What is required |
Each line from the one containing "The version failed with a data race." through the last line of the records below is to be set down exactly; the rest stays out.

++++ Material provided ++++

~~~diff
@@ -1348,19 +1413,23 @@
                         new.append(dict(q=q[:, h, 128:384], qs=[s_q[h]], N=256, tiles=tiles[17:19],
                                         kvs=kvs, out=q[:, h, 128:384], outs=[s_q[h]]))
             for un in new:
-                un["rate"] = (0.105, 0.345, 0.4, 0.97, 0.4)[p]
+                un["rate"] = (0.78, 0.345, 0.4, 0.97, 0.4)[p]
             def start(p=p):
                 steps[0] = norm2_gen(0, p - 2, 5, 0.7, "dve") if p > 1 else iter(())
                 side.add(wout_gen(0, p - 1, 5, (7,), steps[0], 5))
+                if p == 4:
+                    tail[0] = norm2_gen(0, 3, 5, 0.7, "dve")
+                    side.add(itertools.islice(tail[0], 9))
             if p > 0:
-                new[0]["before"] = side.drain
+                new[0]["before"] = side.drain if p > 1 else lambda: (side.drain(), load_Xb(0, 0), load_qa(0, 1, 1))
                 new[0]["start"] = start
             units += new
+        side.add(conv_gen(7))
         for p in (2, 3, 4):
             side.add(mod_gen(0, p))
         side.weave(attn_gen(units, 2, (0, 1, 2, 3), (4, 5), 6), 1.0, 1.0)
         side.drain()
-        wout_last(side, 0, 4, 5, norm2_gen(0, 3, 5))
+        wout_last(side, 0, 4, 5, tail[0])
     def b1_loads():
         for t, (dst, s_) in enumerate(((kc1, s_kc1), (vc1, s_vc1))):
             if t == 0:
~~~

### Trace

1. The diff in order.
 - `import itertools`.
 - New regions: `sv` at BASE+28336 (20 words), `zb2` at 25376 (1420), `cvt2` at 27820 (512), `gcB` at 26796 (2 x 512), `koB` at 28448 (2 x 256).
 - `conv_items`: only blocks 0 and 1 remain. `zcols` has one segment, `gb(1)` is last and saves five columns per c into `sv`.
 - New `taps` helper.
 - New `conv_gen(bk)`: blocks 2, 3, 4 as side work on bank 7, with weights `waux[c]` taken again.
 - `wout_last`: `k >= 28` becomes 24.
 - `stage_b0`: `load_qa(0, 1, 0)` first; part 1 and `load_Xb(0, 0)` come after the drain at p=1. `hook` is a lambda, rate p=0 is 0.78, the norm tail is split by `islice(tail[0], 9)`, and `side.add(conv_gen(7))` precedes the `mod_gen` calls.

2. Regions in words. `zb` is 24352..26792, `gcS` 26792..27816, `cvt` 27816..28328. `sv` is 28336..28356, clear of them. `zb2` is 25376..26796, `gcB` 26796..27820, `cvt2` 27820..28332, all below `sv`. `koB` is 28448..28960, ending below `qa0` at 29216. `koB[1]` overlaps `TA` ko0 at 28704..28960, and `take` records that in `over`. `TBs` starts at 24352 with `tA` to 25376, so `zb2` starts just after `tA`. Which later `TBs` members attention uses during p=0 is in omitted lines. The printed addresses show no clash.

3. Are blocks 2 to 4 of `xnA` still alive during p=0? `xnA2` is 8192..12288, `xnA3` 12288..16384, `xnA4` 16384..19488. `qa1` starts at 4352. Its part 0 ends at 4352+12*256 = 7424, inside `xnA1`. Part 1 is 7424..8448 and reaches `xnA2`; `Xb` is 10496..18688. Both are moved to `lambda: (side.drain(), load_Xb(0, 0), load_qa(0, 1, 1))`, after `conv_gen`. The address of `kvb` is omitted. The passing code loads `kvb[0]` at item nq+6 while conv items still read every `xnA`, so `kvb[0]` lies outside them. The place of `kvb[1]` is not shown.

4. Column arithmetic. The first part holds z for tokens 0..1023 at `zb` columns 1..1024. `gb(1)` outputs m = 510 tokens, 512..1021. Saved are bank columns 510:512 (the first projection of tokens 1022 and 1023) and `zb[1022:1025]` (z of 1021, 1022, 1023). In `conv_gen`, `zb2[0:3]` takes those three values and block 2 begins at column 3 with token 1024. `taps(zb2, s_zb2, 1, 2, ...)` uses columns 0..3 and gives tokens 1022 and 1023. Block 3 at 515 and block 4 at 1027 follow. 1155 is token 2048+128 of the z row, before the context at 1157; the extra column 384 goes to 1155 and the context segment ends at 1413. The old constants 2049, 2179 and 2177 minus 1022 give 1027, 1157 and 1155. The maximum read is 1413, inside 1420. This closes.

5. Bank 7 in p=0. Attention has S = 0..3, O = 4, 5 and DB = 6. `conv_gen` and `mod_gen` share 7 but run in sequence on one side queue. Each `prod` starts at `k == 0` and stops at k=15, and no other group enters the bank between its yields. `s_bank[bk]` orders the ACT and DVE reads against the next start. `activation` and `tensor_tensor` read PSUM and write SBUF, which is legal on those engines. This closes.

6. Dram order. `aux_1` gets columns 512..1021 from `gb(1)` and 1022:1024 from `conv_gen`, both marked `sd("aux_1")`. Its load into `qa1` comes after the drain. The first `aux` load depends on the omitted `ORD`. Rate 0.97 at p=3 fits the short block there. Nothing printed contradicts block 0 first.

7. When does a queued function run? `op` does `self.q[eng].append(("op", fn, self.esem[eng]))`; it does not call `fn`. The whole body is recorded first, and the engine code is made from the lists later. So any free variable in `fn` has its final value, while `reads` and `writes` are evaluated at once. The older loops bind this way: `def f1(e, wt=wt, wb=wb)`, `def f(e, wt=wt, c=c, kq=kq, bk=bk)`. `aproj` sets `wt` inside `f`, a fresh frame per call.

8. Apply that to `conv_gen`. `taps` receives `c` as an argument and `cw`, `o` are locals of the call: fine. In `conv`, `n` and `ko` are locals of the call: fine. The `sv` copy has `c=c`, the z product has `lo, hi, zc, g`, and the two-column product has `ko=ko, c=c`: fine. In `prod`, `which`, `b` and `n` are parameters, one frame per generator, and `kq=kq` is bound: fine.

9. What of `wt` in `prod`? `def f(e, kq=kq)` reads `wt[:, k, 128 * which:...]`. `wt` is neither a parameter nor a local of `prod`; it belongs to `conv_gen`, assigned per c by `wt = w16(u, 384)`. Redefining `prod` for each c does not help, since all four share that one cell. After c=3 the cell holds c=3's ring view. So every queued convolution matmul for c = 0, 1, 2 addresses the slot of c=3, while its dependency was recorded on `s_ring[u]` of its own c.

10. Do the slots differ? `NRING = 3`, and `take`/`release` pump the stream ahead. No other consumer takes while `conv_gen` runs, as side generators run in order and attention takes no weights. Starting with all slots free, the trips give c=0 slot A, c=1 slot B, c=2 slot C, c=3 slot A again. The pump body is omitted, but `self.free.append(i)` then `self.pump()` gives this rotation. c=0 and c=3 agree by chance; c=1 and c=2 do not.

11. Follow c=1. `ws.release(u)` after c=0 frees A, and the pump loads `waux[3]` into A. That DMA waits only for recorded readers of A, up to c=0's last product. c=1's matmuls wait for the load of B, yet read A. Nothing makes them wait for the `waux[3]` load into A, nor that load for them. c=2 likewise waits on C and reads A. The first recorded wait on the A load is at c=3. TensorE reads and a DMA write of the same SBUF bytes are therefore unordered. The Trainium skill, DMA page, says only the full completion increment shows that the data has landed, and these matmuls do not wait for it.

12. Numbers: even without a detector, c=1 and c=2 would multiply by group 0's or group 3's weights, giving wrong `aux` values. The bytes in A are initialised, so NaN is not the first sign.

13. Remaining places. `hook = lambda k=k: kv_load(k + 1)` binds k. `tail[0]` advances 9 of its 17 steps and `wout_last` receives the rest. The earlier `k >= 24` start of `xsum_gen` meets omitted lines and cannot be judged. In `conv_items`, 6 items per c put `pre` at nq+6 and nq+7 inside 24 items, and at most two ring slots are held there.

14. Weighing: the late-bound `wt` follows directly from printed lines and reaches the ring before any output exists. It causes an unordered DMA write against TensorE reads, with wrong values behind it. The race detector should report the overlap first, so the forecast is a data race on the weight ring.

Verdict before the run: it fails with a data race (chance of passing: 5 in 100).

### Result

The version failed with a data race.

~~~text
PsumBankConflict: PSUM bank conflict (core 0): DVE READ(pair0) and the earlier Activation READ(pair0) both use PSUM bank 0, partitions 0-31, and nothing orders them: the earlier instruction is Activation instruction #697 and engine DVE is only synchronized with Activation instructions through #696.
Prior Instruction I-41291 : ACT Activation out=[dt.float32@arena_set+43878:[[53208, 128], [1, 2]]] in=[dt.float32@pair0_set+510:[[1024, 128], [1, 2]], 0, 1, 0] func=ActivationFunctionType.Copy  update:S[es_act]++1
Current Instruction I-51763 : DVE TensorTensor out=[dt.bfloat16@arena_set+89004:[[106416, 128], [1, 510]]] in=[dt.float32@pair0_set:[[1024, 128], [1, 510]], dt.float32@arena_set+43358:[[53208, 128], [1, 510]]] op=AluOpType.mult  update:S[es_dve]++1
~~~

++++

Worked solution |
The version failed with a data race.

~~~text
PsumBankConflict: PSUM bank conflict (core 0): DVE READ(pair0) and the earlier Activation READ(pair0) both use PSUM bank 0, partitions 0-31, and nothing orders them: the earlier instruction is Activation instruction #697 and engine DVE is only synchronized with Activation instructions through #696.
Prior Instruction I-41291 : ACT Activation out=[dt.float32@arena_set+43878:[[53208, 128], [1, 2]]] in=[dt.float32@pair0_set+510:[[1024, 128], [1, 2]], 0, 1, 0] func=ActivationFunctionType.Copy  update:S[es_act]++1
Current Instruction I-51763 : DVE TensorTensor out=[dt.bfloat16@arena_set+89004:[[106416, 128], [1, 510]]] in=[dt.float32@pair0_set:[[1024, 128], [1, 510]], dt.float32@arena_set+43358:[[53208, 128], [1, 510]]] op=AluOpType.mult  update:S[es_dve]++1
~~~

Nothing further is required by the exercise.